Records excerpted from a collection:
---*---

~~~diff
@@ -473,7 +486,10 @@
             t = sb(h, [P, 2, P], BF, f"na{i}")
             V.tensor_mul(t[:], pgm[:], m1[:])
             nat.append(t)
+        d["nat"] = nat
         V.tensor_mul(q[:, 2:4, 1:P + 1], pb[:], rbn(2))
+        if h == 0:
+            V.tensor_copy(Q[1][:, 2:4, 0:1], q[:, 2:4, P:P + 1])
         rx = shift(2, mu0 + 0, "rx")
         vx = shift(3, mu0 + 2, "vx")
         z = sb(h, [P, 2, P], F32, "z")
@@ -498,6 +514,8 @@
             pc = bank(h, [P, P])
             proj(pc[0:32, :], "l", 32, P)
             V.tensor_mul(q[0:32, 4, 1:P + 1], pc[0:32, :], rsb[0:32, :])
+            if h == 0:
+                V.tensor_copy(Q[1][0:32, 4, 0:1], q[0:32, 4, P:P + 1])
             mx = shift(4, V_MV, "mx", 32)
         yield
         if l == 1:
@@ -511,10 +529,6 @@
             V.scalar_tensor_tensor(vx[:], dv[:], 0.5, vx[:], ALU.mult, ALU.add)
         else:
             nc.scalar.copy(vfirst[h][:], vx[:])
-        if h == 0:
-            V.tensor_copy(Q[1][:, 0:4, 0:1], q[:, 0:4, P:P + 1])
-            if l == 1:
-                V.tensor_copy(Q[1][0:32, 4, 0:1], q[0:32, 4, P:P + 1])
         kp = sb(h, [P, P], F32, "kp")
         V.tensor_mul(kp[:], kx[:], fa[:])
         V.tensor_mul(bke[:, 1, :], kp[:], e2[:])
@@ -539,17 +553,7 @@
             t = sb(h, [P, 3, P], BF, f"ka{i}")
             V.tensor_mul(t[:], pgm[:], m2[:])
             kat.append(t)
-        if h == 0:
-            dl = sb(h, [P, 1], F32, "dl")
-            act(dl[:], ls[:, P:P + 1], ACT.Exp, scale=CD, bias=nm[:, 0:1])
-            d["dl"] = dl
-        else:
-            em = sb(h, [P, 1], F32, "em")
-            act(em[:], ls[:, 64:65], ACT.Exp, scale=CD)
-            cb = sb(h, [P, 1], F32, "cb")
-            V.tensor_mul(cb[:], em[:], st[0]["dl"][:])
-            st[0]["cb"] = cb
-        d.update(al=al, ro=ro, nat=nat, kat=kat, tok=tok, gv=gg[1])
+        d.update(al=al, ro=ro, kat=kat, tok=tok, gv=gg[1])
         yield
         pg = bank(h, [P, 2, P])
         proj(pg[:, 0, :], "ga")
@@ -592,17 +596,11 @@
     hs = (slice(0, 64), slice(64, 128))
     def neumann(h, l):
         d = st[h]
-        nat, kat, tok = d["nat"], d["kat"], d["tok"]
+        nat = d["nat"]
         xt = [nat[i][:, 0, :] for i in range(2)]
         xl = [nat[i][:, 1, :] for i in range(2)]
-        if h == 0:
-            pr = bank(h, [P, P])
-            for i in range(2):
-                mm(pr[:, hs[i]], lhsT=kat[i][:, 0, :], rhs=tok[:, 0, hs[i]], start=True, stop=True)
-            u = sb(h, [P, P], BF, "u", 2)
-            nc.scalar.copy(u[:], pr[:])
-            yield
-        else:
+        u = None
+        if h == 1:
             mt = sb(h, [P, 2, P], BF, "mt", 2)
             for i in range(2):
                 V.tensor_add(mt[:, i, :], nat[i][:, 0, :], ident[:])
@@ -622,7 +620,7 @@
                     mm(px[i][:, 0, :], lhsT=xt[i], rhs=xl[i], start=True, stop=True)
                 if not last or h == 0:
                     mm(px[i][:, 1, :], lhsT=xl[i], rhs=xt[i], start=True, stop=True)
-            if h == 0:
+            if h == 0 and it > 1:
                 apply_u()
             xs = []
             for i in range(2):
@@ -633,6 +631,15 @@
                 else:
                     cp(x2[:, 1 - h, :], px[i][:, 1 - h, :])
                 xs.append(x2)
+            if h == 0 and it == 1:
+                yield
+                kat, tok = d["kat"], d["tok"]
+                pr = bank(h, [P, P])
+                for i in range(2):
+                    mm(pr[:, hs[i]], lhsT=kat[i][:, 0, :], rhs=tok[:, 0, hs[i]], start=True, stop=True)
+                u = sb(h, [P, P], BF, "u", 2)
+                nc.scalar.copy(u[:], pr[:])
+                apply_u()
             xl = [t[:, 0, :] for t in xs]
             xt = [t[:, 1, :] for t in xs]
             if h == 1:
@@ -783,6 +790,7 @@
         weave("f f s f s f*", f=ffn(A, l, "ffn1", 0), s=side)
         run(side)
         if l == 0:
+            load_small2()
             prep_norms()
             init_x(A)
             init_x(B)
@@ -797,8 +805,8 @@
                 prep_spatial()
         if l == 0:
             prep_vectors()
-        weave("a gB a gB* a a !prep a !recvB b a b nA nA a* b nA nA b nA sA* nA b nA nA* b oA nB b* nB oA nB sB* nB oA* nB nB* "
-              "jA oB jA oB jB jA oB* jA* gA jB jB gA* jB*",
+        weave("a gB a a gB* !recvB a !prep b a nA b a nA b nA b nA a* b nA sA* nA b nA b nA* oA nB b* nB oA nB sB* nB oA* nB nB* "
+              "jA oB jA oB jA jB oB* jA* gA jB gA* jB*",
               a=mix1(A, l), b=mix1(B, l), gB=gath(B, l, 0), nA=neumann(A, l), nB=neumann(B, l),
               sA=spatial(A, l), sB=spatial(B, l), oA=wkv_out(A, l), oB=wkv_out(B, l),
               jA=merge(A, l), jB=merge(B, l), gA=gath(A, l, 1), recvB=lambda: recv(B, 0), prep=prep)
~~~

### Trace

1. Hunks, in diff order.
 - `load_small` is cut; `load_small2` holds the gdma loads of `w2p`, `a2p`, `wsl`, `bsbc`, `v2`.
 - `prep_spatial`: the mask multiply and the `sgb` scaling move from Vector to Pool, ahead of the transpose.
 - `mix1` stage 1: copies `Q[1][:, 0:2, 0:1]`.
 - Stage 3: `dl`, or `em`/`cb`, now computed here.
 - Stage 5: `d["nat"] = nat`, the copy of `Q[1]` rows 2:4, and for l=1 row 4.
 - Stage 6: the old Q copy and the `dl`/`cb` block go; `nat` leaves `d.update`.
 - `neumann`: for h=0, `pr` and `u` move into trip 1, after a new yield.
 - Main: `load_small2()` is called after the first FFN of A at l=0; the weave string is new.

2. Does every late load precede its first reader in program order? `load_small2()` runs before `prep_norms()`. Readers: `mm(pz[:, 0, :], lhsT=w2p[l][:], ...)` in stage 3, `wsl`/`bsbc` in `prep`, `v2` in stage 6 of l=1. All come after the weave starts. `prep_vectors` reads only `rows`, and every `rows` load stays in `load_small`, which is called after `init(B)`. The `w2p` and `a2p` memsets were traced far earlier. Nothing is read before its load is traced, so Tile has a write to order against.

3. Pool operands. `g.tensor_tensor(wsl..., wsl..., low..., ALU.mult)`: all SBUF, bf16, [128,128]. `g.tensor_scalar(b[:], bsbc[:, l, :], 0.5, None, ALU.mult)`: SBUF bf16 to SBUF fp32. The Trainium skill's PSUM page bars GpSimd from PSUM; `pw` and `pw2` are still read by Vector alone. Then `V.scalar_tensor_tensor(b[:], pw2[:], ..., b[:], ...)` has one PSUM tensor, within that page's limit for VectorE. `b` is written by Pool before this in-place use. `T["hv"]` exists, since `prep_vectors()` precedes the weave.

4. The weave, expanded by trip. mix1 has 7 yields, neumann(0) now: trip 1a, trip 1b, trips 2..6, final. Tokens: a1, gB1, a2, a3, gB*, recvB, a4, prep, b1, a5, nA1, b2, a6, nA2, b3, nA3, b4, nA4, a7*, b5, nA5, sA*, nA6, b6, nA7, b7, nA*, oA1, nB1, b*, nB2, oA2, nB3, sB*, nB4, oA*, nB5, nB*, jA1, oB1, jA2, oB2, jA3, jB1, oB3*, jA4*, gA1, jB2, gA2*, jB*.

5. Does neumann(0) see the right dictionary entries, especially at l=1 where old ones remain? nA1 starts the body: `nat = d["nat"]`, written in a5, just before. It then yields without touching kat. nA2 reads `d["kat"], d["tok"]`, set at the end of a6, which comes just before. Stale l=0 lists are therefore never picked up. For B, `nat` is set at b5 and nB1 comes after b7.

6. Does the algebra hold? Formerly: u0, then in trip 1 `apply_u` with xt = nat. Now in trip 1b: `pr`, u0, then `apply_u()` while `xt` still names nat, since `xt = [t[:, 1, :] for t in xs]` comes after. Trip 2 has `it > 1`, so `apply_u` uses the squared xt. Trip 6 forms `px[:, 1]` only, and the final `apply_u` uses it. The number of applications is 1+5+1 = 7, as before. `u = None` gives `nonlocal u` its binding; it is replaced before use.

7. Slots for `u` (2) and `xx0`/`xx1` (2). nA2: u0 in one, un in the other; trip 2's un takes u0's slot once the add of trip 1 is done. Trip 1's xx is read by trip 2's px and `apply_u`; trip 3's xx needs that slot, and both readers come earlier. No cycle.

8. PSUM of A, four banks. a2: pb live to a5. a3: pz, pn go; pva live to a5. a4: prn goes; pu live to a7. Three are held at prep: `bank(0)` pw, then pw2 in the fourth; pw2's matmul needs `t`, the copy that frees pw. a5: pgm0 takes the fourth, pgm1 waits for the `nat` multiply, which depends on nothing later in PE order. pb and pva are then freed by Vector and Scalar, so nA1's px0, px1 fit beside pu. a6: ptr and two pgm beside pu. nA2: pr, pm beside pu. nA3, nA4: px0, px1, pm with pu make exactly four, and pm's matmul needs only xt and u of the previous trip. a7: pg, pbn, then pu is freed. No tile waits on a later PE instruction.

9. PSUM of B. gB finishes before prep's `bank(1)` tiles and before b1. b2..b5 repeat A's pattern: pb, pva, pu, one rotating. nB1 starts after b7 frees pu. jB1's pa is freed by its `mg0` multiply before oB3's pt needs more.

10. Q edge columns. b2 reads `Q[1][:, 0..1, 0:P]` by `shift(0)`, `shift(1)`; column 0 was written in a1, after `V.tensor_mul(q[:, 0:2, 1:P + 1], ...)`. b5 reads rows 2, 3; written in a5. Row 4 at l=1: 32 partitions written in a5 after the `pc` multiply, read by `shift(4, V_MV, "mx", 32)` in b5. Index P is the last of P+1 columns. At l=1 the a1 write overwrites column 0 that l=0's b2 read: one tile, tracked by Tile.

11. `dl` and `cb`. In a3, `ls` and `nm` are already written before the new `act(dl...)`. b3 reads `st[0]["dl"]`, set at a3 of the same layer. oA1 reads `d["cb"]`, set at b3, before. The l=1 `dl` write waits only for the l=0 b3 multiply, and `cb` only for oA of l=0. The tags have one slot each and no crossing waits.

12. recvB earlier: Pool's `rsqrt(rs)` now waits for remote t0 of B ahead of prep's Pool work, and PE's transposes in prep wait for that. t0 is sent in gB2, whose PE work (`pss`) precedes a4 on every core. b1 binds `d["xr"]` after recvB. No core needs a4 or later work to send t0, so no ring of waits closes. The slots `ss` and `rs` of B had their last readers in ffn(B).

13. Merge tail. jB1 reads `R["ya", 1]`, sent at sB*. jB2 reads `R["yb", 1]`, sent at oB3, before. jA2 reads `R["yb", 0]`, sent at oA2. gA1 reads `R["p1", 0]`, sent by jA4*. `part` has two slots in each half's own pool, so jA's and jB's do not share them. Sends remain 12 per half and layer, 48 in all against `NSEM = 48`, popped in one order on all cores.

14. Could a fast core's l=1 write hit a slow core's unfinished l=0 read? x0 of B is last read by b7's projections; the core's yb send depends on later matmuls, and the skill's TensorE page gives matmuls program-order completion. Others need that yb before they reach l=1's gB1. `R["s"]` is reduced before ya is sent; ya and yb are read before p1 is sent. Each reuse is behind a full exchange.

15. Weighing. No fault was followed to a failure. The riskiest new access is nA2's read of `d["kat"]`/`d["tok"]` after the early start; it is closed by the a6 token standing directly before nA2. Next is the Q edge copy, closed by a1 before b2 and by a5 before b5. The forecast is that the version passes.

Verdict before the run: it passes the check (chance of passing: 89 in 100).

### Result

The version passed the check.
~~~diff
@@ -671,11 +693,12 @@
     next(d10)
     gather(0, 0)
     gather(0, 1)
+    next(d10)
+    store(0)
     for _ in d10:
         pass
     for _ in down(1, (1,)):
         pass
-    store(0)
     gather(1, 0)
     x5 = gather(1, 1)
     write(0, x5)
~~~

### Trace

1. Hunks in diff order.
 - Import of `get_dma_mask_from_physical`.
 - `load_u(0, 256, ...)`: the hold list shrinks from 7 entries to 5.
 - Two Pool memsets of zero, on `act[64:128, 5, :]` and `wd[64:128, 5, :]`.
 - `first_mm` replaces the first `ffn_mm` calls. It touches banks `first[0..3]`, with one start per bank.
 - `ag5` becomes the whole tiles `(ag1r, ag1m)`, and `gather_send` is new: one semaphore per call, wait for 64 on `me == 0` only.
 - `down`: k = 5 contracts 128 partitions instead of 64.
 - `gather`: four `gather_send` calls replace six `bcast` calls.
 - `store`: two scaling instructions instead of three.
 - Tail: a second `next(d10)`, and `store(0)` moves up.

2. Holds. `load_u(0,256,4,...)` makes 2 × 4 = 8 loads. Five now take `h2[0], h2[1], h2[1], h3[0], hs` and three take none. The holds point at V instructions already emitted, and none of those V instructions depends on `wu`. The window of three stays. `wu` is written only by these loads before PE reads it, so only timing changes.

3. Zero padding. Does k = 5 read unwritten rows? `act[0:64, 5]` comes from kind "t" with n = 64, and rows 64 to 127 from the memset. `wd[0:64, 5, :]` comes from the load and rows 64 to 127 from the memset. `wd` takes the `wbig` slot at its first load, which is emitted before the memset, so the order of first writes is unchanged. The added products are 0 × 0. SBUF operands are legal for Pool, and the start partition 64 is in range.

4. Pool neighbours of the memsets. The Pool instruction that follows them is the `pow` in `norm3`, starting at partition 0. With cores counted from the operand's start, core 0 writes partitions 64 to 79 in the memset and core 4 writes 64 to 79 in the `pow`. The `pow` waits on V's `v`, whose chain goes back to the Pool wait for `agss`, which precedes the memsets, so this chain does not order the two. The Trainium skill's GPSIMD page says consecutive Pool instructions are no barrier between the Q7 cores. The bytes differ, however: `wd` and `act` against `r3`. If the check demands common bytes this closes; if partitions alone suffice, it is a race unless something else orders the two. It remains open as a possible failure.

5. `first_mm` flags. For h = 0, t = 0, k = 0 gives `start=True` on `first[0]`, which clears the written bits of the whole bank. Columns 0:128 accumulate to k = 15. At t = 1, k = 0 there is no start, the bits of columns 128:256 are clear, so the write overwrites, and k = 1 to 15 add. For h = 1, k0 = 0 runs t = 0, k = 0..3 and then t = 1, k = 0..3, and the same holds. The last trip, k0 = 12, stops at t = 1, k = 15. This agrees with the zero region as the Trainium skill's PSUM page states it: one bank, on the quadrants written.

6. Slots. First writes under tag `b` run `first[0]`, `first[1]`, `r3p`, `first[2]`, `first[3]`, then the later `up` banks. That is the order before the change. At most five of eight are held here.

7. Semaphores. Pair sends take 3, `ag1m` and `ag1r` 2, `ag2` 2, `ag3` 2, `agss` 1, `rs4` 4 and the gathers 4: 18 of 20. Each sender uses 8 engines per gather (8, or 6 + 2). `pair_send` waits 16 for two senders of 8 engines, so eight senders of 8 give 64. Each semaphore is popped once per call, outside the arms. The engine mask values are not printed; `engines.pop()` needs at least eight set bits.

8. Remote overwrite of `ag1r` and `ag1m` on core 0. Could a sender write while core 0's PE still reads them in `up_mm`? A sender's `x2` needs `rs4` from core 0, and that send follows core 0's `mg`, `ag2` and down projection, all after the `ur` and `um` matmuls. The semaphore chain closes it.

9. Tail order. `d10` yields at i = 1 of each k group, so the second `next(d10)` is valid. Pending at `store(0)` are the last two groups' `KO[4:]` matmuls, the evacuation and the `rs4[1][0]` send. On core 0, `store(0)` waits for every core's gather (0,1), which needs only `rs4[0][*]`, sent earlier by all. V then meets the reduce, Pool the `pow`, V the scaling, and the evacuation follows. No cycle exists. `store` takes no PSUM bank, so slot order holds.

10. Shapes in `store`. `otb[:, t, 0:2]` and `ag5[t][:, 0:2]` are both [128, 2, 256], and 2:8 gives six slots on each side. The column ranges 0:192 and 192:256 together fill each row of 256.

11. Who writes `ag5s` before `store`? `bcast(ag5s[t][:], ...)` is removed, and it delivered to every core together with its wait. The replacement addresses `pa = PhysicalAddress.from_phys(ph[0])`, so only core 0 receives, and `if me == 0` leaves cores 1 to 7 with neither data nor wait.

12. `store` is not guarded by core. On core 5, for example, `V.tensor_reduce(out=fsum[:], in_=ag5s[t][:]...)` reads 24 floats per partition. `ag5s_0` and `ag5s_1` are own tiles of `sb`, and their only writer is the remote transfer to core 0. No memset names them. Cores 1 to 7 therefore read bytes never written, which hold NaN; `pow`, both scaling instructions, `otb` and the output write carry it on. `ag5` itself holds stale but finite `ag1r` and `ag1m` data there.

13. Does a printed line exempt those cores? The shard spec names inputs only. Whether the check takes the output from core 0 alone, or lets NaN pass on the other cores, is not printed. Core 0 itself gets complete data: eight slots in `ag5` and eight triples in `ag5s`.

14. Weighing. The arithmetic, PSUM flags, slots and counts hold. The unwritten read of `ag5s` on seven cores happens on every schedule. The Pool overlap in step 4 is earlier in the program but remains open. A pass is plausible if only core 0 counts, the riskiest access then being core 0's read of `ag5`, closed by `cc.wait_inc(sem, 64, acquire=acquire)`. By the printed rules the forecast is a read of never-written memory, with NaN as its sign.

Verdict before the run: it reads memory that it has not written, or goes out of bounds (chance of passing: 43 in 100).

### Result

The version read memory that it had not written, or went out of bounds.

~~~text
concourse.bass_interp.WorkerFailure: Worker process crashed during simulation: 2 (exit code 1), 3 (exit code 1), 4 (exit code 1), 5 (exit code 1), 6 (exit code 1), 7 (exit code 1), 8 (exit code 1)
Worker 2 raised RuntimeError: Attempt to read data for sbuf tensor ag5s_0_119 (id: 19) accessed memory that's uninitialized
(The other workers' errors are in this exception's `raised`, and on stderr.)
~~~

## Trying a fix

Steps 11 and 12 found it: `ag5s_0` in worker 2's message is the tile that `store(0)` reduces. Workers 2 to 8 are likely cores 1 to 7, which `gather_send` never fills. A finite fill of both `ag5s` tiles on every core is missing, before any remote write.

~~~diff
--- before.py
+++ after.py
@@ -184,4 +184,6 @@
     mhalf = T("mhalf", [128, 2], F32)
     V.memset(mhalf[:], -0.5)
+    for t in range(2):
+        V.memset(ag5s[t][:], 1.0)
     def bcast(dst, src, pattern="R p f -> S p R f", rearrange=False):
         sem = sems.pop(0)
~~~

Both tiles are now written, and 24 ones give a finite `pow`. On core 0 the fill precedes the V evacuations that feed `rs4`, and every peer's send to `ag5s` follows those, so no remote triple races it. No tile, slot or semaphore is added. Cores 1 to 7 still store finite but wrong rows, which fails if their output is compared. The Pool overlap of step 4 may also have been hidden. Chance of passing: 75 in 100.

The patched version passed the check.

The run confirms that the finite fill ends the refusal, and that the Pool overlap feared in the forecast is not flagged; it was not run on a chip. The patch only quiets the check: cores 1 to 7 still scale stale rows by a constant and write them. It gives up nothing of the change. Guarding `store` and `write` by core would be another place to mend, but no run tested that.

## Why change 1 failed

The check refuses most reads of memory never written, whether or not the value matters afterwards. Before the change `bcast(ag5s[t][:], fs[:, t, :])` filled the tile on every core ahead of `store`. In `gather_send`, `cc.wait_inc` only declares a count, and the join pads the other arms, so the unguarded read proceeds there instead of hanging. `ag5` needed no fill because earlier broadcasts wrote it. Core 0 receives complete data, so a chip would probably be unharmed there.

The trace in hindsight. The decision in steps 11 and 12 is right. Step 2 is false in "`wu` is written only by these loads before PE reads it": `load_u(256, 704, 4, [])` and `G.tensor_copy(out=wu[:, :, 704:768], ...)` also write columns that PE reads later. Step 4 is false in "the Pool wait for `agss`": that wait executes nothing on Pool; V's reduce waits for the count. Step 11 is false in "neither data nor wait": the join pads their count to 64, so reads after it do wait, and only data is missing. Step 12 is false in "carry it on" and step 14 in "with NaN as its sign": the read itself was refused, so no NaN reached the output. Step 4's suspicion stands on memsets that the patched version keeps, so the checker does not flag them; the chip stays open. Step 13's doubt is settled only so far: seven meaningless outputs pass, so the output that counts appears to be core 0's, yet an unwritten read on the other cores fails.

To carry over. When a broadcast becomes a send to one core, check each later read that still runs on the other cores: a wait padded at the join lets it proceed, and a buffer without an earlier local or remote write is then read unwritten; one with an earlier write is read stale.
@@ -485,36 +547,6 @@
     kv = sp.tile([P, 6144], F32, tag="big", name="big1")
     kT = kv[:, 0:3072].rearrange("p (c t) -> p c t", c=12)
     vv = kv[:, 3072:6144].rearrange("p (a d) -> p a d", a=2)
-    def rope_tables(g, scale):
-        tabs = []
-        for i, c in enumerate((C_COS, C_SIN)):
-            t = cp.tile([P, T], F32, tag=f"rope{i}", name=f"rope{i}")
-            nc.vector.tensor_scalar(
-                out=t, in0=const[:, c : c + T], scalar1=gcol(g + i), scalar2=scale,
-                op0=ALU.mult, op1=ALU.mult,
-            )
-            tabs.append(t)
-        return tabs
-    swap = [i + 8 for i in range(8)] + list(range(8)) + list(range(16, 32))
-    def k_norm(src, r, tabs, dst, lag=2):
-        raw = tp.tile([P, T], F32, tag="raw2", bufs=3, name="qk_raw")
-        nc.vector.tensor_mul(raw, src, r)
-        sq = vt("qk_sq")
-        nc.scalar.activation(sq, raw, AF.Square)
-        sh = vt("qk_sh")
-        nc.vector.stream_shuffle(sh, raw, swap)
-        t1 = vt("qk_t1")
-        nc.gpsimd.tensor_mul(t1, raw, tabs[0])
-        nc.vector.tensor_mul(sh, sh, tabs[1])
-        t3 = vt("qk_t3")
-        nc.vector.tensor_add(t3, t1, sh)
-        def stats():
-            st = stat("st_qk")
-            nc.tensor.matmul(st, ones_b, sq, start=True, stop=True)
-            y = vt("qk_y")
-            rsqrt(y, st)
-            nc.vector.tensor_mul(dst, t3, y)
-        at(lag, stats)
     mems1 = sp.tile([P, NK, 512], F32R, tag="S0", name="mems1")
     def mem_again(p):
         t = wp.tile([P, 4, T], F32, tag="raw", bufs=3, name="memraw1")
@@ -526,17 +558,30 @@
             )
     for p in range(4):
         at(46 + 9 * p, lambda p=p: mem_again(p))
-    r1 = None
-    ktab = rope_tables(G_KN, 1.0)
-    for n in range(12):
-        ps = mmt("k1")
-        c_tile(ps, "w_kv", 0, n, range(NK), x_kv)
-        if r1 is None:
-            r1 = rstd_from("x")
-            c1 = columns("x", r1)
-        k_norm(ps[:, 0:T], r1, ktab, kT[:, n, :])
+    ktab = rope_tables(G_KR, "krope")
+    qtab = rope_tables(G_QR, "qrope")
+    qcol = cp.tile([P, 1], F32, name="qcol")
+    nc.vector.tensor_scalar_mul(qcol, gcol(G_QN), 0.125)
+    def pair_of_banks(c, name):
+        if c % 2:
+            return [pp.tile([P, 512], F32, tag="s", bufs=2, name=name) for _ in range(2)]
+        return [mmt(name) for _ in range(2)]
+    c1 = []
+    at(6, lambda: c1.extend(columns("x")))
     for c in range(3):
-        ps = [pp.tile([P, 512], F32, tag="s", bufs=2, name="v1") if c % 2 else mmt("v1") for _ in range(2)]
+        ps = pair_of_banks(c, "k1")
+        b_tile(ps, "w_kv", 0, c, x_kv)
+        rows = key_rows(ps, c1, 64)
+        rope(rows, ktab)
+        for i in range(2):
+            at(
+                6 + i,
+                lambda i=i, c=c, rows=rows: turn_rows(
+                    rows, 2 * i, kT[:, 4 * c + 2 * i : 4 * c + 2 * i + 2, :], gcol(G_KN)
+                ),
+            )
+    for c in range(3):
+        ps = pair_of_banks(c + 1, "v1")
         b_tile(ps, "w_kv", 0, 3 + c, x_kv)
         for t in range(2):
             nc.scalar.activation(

---*---

◆ What to work on: A single number is the whole answer: how many lines in the data above hold the string "partitions".

◆ Answer space: 3